» **Dataset excerpts**
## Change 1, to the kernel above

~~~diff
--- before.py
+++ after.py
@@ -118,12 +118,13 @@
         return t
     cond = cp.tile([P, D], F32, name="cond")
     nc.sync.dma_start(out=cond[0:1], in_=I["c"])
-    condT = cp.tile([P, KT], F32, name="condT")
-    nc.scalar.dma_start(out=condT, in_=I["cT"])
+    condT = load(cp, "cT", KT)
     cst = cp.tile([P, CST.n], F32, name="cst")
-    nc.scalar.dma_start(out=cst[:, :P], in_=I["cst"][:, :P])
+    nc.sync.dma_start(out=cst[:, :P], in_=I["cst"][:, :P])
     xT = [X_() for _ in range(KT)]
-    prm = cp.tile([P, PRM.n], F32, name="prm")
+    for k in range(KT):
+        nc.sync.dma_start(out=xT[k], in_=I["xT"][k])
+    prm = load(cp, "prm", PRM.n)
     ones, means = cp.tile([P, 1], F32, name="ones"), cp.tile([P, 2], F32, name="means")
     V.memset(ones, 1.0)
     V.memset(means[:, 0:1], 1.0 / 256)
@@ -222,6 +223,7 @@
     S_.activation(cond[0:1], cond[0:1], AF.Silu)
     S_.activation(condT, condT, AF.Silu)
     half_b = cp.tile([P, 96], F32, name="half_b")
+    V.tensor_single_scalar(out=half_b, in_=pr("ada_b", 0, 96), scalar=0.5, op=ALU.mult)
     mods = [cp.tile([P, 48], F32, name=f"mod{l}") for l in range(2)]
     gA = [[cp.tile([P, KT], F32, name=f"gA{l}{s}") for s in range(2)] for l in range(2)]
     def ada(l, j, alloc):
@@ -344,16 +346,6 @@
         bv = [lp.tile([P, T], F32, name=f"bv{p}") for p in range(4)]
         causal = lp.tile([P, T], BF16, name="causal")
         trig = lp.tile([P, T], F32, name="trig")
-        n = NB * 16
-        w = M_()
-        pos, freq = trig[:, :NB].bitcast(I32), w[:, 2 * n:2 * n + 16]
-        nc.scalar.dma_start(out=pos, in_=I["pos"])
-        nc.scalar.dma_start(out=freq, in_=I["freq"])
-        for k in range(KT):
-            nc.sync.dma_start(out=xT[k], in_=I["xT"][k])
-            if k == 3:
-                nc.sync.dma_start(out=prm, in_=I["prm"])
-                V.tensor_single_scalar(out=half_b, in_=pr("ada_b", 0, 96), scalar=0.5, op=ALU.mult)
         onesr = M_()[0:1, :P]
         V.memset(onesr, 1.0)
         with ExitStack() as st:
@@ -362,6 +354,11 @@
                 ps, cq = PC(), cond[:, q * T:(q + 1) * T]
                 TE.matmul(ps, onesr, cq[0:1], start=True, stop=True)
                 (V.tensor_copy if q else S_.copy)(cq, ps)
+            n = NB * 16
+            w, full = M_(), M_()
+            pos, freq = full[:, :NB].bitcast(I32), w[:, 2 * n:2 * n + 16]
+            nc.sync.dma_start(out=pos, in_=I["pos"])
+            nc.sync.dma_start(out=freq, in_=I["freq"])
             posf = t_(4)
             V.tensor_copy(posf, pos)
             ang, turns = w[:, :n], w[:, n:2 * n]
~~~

» **Action item**
Transcribe all the entries, keeping each one exactly as it is.

» **Reply**
## Change 1, to the kernel above

~~~diff
--- before.py
+++ after.py
@@ -118,12 +118,13 @@
         return t
     cond = cp.tile([P, D], F32, name="cond")
     nc.sync.dma_start(out=cond[0:1], in_=I["c"])
-    condT = cp.tile([P, KT], F32, name="condT")
-    nc.scalar.dma_start(out=condT, in_=I["cT"])
+    condT = load(cp, "cT", KT)
     cst = cp.tile([P, CST.n], F32, name="cst")
-    nc.scalar.dma_start(out=cst[:, :P], in_=I["cst"][:, :P])
+    nc.sync.dma_start(out=cst[:, :P], in_=I["cst"][:, :P])
     xT = [X_() for _ in range(KT)]
-    prm = cp.tile([P, PRM.n], F32, name="prm")
+    for k in range(KT):
+        nc.sync.dma_start(out=xT[k], in_=I["xT"][k])
+    prm = load(cp, "prm", PRM.n)
     ones, means = cp.tile([P, 1], F32, name="ones"), cp.tile([P, 2], F32, name="means")
     V.memset(ones, 1.0)
     V.memset(means[:, 0:1], 1.0 / 256)
@@ -222,6 +223,7 @@
     S_.activation(cond[0:1], cond[0:1], AF.Silu)
     S_.activation(condT, condT, AF.Silu)
     half_b = cp.tile([P, 96], F32, name="half_b")
+    V.tensor_single_scalar(out=half_b, in_=pr("ada_b", 0, 96), scalar=0.5, op=ALU.mult)
     mods = [cp.tile([P, 48], F32, name=f"mod{l}") for l in range(2)]
     gA = [[cp.tile([P, KT], F32, name=f"gA{l}{s}") for s in range(2)] for l in range(2)]
     def ada(l, j, alloc):
@@ -344,16 +346,6 @@
         bv = [lp.tile([P, T], F32, name=f"bv{p}") for p in range(4)]
         causal = lp.tile([P, T], BF16, name="causal")
         trig = lp.tile([P, T], F32, name="trig")
-        n = NB * 16
-        w = M_()
-        pos, freq = trig[:, :NB].bitcast(I32), w[:, 2 * n:2 * n + 16]
-        nc.scalar.dma_start(out=pos, in_=I["pos"])
-        nc.scalar.dma_start(out=freq, in_=I["freq"])
-        for k in range(KT):
-            nc.sync.dma_start(out=xT[k], in_=I["xT"][k])
-            if k == 3:
-                nc.sync.dma_start(out=prm, in_=I["prm"])
-                V.tensor_single_scalar(out=half_b, in_=pr("ada_b", 0, 96), scalar=0.5, op=ALU.mult)
         onesr = M_()[0:1, :P]
         V.memset(onesr, 1.0)
         with ExitStack() as st:
@@ -362,6 +354,11 @@
                 ps, cq = PC(), cond[:, q * T:(q + 1) * T]
                 TE.matmul(ps, onesr, cq[0:1], start=True, stop=True)
                 (V.tensor_copy if q else S_.copy)(cq, ps)
+            n = NB * 16
+            w, full = M_(), M_()
+            pos, freq = full[:, :NB].bitcast(I32), w[:, 2 * n:2 * n + 16]
+            nc.sync.dma_start(out=pos, in_=I["pos"])
+            nc.sync.dma_start(out=freq, in_=I["freq"])
             posf = t_(4)
             V.tensor_copy(posf, pos)
             ang, turns = w[:, :n], w[:, n:2 * n]
~~~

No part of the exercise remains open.